• _What the task requires_: Restate the data that follows exactly as it stands, beginning with the first line and ending with the line that contains "CMP_LEN = 32".
[Start of section]
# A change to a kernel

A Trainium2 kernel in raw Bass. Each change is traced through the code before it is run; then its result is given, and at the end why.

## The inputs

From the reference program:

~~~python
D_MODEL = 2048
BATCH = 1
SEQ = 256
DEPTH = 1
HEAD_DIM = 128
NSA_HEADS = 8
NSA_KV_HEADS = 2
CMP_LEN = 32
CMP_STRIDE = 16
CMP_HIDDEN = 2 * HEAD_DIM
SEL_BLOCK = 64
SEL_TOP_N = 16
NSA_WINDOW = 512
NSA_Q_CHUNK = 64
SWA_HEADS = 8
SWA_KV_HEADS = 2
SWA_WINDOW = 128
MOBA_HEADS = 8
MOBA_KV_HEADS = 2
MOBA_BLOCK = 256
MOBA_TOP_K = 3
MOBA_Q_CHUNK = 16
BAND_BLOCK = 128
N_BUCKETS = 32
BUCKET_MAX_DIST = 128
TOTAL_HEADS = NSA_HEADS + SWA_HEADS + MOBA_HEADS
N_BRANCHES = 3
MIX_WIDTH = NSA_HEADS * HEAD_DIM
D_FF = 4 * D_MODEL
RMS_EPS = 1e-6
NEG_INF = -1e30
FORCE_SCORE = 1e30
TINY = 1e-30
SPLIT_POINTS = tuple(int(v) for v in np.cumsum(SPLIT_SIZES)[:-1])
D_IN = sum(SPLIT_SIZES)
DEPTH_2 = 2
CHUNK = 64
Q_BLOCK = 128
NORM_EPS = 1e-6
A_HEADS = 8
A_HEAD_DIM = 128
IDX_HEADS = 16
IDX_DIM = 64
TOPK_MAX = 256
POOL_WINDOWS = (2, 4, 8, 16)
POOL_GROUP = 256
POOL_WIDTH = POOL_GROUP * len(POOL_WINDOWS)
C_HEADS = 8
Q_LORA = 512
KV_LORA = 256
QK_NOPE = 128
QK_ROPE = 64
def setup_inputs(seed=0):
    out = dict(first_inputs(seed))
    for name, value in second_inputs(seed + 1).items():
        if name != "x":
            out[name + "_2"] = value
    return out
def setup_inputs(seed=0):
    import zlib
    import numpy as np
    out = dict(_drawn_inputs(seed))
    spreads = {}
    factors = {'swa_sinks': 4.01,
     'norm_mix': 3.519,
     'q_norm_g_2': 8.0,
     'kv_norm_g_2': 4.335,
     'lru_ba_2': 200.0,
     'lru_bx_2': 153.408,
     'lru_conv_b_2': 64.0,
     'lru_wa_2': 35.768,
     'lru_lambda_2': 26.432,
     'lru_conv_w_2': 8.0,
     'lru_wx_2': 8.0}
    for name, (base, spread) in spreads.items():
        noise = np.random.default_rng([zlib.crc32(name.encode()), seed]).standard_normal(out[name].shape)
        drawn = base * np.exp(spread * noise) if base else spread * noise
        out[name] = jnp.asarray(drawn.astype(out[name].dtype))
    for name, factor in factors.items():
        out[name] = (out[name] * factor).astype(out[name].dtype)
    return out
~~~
[End of section]
• _Reply to the exercise_:
# A change to a kernel

A Trainium2 kernel in raw Bass. Each change is traced through the code before it is run; then its result is given, and at the end why.

## The inputs

From the reference program:

~~~python
D_MODEL = 2048
BATCH = 1
SEQ = 256
DEPTH = 1
HEAD_DIM = 128
NSA_HEADS = 8
NSA_KV_HEADS = 2
CMP_LEN = 32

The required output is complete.